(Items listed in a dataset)
★ ★ ★ ★ ★

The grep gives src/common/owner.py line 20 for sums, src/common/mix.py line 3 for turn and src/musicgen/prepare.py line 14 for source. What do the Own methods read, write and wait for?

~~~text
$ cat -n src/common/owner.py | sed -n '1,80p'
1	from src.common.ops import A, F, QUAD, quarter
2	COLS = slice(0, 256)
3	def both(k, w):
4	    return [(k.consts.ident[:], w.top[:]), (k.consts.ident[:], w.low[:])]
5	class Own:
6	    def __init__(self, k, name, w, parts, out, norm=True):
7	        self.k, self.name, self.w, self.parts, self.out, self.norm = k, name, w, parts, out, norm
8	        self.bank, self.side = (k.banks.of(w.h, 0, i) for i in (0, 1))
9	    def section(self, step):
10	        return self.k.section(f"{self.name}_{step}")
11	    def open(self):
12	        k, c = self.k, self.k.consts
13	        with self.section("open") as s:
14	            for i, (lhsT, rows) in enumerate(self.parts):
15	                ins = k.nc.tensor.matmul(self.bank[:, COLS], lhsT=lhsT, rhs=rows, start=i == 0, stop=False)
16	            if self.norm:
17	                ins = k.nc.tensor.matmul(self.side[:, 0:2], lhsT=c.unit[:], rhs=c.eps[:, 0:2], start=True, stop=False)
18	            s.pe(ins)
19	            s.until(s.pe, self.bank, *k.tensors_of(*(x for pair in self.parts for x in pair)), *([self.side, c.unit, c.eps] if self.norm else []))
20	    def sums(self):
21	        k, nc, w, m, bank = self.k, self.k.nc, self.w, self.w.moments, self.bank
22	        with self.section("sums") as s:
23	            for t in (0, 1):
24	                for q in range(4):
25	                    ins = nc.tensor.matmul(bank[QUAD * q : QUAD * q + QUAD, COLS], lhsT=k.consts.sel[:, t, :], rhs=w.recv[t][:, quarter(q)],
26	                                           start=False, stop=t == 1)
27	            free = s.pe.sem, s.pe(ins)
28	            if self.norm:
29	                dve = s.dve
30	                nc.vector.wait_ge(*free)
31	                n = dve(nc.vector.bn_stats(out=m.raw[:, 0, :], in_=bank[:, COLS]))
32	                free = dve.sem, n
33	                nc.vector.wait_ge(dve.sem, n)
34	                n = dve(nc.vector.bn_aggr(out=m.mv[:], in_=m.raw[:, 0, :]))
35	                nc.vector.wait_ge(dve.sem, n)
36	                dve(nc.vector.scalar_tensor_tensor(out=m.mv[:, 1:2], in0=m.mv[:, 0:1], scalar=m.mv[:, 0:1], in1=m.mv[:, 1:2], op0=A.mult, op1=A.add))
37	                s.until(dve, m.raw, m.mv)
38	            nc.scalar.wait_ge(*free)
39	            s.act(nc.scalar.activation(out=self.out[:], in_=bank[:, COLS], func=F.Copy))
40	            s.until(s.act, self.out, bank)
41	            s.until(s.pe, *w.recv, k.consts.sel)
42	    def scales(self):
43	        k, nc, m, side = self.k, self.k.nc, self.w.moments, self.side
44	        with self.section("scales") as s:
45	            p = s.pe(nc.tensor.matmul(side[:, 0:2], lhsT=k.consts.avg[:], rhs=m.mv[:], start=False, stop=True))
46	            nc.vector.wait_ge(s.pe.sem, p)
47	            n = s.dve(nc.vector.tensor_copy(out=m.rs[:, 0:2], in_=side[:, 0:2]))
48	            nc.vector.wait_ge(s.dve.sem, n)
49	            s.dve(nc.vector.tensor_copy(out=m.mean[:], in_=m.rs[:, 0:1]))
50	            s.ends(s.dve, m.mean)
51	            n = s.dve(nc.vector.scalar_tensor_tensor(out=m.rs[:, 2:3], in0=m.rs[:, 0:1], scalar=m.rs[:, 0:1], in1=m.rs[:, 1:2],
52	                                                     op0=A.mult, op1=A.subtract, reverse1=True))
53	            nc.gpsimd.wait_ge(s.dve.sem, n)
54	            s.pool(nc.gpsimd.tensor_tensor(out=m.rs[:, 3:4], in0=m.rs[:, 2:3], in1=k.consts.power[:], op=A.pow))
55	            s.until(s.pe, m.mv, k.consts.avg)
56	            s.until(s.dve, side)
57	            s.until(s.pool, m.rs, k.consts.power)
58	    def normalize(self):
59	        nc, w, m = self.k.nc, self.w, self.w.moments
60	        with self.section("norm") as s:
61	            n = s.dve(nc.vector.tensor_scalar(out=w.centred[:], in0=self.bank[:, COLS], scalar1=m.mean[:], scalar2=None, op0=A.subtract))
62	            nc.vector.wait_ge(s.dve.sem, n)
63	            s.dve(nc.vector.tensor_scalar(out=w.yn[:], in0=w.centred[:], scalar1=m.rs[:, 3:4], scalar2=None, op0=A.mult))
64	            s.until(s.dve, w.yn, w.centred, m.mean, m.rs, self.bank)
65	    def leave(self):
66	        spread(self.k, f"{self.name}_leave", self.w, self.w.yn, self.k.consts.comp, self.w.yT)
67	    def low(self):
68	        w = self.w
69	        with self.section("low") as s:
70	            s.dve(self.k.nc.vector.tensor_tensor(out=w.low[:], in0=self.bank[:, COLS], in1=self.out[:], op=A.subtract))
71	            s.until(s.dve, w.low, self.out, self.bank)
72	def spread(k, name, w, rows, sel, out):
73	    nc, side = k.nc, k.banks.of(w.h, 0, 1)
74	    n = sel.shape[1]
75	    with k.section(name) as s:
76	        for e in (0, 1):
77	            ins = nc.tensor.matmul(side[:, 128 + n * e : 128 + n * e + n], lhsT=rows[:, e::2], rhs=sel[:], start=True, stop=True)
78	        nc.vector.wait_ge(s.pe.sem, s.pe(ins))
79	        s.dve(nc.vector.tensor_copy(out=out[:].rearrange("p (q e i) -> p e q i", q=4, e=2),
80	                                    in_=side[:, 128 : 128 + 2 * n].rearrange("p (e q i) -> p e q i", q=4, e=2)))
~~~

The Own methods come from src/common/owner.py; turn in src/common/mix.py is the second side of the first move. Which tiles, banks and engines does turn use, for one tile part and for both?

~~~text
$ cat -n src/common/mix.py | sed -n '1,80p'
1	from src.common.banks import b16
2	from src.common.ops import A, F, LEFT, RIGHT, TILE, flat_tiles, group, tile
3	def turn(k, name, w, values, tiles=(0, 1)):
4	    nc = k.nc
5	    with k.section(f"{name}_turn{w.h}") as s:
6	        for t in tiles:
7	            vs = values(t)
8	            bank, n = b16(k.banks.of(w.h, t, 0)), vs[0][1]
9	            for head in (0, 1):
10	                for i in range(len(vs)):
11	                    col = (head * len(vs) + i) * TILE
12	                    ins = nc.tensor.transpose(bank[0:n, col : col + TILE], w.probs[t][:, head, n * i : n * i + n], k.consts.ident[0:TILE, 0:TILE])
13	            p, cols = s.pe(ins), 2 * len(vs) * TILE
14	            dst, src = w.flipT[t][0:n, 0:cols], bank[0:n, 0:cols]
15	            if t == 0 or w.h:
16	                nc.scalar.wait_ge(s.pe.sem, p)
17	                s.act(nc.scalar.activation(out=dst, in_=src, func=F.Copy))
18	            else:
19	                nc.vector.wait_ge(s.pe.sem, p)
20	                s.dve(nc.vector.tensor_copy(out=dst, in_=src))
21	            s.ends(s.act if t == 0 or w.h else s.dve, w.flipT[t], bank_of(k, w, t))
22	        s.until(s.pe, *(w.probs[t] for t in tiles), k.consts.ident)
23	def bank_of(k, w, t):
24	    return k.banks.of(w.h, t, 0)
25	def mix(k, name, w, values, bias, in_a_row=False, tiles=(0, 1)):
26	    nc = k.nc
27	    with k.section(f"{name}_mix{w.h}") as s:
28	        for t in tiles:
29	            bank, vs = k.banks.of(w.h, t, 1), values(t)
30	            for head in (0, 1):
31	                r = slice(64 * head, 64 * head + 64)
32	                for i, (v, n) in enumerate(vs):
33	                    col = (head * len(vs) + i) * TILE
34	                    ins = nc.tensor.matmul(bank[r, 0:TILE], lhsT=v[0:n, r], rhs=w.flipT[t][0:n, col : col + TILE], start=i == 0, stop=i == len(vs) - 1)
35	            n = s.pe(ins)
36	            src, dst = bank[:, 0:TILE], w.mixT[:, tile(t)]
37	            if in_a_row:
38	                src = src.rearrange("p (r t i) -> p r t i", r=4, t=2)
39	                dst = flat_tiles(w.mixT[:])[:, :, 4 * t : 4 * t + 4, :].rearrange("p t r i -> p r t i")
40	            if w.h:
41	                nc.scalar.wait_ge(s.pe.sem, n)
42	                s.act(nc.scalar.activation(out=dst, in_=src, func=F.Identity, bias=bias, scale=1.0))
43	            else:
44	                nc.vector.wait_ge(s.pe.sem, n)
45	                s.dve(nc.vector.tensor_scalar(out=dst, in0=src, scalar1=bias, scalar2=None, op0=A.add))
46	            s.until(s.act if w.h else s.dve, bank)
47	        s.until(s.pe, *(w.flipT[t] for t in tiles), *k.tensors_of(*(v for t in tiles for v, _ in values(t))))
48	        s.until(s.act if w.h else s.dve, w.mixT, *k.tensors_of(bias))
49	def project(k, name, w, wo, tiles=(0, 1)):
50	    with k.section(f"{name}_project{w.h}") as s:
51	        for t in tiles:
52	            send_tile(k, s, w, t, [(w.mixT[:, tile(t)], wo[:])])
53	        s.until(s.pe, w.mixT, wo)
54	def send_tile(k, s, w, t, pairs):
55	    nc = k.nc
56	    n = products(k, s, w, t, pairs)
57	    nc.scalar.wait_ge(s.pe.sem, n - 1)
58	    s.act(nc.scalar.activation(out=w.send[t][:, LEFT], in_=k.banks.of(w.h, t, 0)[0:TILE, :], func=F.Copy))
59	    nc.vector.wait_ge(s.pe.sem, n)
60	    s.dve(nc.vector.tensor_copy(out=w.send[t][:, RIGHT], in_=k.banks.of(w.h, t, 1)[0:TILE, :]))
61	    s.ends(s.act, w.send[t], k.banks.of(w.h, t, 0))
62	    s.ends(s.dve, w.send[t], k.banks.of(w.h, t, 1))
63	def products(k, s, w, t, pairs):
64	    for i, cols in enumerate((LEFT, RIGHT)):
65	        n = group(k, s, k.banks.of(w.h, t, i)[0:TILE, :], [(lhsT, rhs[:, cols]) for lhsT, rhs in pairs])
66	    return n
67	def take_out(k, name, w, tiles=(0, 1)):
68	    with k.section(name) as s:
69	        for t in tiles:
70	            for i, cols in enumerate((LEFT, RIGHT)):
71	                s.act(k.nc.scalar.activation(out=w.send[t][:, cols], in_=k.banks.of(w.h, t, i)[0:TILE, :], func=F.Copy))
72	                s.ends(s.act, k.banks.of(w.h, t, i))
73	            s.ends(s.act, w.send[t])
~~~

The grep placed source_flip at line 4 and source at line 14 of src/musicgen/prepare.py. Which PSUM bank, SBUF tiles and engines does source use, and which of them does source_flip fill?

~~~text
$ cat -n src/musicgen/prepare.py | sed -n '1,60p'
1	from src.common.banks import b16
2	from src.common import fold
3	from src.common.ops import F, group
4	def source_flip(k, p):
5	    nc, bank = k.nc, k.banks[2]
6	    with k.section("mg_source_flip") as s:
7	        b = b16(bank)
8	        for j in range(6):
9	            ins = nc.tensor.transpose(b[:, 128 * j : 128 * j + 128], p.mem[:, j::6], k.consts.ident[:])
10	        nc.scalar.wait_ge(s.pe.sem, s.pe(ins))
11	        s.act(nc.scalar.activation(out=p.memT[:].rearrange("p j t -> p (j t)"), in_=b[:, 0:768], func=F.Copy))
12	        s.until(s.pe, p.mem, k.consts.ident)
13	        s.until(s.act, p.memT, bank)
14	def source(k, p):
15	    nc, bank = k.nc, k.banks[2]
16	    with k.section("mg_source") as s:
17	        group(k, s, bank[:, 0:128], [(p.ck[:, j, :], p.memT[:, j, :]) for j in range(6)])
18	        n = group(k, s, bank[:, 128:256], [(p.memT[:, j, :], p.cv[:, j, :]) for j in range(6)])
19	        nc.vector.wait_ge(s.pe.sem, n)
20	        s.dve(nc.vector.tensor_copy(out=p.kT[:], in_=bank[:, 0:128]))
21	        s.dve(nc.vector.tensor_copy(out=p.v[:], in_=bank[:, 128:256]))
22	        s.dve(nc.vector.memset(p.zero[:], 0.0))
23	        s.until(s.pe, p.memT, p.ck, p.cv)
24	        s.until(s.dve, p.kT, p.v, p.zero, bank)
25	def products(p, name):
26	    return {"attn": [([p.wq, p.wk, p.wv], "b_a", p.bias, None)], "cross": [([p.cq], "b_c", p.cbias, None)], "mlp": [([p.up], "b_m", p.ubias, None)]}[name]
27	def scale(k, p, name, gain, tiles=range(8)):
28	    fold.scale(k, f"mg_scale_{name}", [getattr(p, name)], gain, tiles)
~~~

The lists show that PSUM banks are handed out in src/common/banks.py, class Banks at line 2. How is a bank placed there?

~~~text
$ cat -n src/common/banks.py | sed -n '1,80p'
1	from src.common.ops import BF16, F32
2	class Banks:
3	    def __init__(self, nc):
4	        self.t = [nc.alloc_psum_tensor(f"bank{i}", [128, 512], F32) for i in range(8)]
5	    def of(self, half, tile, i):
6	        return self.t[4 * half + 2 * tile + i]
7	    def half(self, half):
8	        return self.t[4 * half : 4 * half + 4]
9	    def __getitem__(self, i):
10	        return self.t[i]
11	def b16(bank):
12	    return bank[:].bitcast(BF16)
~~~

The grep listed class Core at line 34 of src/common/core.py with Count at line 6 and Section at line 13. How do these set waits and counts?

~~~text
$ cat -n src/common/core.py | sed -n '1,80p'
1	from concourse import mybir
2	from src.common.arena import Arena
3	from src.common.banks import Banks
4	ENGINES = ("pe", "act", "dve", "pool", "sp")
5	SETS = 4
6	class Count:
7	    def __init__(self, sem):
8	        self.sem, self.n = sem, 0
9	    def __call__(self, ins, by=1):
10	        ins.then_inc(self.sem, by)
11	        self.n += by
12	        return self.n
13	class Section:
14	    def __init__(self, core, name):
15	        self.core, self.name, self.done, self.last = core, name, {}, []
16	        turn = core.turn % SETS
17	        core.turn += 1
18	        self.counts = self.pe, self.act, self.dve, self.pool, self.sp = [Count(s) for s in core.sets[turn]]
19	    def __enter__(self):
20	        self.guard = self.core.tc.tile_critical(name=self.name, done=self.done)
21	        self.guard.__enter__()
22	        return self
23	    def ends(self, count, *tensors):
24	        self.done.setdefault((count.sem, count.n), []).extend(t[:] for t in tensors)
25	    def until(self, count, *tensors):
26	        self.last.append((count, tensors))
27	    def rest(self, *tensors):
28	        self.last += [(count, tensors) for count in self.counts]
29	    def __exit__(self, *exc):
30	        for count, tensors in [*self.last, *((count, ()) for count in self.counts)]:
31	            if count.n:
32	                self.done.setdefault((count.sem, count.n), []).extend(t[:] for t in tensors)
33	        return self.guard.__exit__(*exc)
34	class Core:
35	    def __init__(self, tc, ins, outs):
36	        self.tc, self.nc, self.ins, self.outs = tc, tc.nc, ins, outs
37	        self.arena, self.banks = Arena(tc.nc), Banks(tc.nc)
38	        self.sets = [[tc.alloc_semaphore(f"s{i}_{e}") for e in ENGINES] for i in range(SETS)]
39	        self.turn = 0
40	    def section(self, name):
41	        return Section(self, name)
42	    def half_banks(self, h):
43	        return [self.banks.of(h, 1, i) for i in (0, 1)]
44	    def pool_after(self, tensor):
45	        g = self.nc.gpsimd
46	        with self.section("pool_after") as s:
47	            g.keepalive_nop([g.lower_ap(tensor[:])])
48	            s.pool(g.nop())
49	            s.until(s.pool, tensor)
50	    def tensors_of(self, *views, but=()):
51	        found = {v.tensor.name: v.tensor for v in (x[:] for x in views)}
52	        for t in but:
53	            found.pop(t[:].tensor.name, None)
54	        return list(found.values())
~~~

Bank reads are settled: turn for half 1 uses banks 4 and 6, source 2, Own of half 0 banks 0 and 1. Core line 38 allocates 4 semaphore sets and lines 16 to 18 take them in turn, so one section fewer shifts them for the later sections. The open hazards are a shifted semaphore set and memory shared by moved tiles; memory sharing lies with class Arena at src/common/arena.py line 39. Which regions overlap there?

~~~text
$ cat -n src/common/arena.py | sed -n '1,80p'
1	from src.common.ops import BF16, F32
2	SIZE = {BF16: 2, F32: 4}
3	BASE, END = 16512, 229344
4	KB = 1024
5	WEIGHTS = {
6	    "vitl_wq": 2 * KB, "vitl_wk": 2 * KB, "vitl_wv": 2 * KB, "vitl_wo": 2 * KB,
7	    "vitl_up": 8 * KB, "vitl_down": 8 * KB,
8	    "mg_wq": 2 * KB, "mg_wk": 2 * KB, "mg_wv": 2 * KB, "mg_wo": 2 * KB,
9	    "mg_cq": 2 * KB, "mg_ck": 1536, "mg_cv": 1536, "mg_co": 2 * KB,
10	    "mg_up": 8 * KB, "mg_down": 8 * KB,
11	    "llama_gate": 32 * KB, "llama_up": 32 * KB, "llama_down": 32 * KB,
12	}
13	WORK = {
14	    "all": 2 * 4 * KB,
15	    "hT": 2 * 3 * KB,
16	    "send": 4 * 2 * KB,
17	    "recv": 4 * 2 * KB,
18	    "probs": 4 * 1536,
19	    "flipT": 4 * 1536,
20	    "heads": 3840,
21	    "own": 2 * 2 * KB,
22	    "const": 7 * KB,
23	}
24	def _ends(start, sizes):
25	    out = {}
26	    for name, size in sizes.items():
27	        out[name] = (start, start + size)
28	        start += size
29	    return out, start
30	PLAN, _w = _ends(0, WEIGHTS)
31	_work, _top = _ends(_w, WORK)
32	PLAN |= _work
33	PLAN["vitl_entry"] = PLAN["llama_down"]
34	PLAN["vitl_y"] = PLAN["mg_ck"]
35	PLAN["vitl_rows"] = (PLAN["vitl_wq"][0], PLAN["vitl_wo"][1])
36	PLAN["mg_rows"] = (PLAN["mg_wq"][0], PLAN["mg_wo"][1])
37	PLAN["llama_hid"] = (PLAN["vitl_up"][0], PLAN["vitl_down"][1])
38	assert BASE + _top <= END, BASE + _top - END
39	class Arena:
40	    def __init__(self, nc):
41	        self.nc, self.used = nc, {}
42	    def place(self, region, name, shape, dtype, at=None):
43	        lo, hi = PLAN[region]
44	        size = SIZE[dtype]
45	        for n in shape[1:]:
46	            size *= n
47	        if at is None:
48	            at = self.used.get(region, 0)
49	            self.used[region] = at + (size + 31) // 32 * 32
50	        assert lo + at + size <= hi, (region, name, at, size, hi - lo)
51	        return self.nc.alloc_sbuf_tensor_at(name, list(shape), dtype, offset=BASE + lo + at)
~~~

★ ★ ★ ★ ★

# [PROMPT]
All lines above holding the word "probs" make up the answer; copy each one.

# [RESPONSE]
12	                    ins = nc.tensor.transpose(bank[0:n, col : col + TILE], w.probs[t][:, head, n * i : n * i + n], k.consts.ident[0:TILE, 0:TILE])
22	        s.until(s.pe, *(w.probs[t] for t in tiles), k.consts.ident)
18	    "probs": 4 * 1536,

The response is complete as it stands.